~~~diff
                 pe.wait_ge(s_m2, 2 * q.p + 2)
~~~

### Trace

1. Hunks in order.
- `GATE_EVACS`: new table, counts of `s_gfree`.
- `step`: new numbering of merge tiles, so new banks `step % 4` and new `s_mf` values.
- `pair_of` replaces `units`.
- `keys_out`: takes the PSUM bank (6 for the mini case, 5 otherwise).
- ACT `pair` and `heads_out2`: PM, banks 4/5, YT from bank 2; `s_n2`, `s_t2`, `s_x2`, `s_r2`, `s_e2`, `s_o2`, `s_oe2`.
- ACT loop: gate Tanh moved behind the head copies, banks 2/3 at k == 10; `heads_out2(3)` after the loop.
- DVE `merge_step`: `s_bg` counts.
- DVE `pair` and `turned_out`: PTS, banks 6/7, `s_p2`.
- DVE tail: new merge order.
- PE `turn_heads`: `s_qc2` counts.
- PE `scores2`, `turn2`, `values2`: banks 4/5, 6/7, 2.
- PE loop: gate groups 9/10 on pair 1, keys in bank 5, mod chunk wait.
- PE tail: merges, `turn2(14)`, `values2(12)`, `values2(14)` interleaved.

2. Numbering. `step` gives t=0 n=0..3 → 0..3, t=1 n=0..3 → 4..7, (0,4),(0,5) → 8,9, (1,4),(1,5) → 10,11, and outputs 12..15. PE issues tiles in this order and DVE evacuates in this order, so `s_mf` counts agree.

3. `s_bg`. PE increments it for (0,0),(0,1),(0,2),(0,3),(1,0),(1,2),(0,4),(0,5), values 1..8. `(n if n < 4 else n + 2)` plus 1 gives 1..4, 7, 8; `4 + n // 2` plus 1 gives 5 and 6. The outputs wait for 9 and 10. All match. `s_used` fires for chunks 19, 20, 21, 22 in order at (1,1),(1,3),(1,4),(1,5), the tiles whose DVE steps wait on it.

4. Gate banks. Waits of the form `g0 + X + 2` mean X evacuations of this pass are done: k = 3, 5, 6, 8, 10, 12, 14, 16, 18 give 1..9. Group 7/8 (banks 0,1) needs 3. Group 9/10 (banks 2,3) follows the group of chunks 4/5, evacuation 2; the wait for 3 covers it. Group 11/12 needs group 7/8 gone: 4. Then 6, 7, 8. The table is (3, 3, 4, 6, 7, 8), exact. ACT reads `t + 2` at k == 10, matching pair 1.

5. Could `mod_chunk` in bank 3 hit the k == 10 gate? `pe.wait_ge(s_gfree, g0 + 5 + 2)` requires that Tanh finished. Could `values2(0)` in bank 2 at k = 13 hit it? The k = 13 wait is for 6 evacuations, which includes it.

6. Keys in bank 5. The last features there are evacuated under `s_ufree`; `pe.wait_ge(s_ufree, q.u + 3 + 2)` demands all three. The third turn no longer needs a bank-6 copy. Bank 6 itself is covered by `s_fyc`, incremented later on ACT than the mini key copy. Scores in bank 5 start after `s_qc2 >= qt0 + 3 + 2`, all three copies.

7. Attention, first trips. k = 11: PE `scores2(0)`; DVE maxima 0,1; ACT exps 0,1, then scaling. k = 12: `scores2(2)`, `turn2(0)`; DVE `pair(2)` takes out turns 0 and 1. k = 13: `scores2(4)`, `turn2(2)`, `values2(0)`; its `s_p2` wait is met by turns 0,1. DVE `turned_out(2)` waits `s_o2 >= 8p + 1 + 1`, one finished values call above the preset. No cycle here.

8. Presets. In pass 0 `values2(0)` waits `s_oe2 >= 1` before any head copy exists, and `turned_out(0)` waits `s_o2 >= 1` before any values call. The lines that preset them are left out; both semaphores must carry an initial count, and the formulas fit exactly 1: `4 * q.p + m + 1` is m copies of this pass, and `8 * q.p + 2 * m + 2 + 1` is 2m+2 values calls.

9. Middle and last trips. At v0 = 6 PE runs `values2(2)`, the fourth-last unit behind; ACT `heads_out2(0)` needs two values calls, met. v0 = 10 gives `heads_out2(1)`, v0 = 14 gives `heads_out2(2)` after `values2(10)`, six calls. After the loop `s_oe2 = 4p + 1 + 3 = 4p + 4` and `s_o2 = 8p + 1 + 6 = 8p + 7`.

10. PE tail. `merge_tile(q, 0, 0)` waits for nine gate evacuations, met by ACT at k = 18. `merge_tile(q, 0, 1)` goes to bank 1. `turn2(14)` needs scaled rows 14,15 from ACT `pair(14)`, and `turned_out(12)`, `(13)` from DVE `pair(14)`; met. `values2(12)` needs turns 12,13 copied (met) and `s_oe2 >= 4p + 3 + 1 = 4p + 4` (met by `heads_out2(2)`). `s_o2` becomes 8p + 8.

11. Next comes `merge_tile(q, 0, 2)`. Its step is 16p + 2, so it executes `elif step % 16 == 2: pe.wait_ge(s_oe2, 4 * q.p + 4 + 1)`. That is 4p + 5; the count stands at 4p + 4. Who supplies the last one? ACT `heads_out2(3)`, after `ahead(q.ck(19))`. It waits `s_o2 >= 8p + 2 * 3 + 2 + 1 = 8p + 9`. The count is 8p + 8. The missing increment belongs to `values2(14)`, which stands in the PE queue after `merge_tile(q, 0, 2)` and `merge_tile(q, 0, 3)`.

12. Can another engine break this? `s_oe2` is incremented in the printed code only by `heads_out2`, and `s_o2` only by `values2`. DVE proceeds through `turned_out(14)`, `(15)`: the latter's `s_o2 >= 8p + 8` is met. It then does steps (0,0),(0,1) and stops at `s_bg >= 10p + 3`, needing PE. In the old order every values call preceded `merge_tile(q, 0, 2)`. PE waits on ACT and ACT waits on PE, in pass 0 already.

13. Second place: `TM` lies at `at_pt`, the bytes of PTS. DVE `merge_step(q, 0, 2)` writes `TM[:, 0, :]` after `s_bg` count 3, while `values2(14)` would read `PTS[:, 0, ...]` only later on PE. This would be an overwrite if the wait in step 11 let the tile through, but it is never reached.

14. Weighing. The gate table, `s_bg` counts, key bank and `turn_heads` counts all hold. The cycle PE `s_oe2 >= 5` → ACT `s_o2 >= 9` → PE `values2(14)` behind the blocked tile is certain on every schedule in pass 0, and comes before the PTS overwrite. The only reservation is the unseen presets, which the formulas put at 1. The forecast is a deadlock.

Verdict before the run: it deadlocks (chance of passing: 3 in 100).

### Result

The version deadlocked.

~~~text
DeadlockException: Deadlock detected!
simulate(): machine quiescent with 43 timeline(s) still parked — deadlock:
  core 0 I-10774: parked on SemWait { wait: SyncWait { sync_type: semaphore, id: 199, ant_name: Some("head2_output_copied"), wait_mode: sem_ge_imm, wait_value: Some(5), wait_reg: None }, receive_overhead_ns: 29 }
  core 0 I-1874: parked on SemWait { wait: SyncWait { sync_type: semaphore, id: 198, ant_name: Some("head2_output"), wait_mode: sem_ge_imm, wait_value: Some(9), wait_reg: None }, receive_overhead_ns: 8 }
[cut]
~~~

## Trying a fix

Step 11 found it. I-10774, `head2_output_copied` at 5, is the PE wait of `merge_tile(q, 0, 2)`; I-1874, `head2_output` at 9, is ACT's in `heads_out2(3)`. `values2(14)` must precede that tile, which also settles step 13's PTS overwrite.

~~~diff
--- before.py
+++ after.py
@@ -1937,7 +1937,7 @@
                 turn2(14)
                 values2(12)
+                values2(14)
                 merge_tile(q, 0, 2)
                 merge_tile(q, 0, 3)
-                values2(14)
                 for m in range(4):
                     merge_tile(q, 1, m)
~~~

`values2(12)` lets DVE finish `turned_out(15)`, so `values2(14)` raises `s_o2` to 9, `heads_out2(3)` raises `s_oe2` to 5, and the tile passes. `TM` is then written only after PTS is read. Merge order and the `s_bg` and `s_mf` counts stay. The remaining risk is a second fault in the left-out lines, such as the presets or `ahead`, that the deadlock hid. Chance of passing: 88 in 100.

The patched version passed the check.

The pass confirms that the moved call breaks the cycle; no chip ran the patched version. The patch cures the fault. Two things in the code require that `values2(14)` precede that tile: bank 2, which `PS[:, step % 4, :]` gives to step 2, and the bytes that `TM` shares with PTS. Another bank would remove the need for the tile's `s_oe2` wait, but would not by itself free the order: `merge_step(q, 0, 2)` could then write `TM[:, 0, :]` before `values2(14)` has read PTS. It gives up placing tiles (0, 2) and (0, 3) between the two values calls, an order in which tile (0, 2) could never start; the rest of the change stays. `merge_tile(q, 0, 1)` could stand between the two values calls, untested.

☆ ☆ ☆ ☆ ☆

> **Task prompt**
Pick every line from the listing holding the string "banks", and copy it.

> **Exercise response**
- `step`: new numbering of merge tiles, so new banks `step % 4` and new `s_mf` values.
- ACT `pair` and `heads_out2`: PM, banks 4/5, YT from bank 2; `s_n2`, `s_t2`, `s_x2`, `s_r2`, `s_e2`, `s_o2`, `s_oe2`.
- ACT loop: gate Tanh moved behind the head copies, banks 2/3 at k == 10; `heads_out2(3)` after the loop.
- DVE `pair` and `turned_out`: PTS, banks 6/7, `s_p2`.
- PE `scores2`, `turn2`, `values2`: banks 4/5, 6/7, 2.
4. Gate banks. Waits of the form `g0 + X + 2` mean X evacuations of this pass are done: k = 3, 5, 6, 8, 10, 12, 14, 16, 18 give 1..9. Group 7/8 (banks 0,1) needs 3. Group 9/10 (banks 2,3) follows the group of chunks 4/5, evacuation 2; the wait for 3 covers it. Group 11/12 needs group 7/8 gone: 4. Then 6, 7, 8. The table is (3, 3, 4, 6, 7, 8), exact. ACT reads `t + 2` at k == 10, matching pair 1.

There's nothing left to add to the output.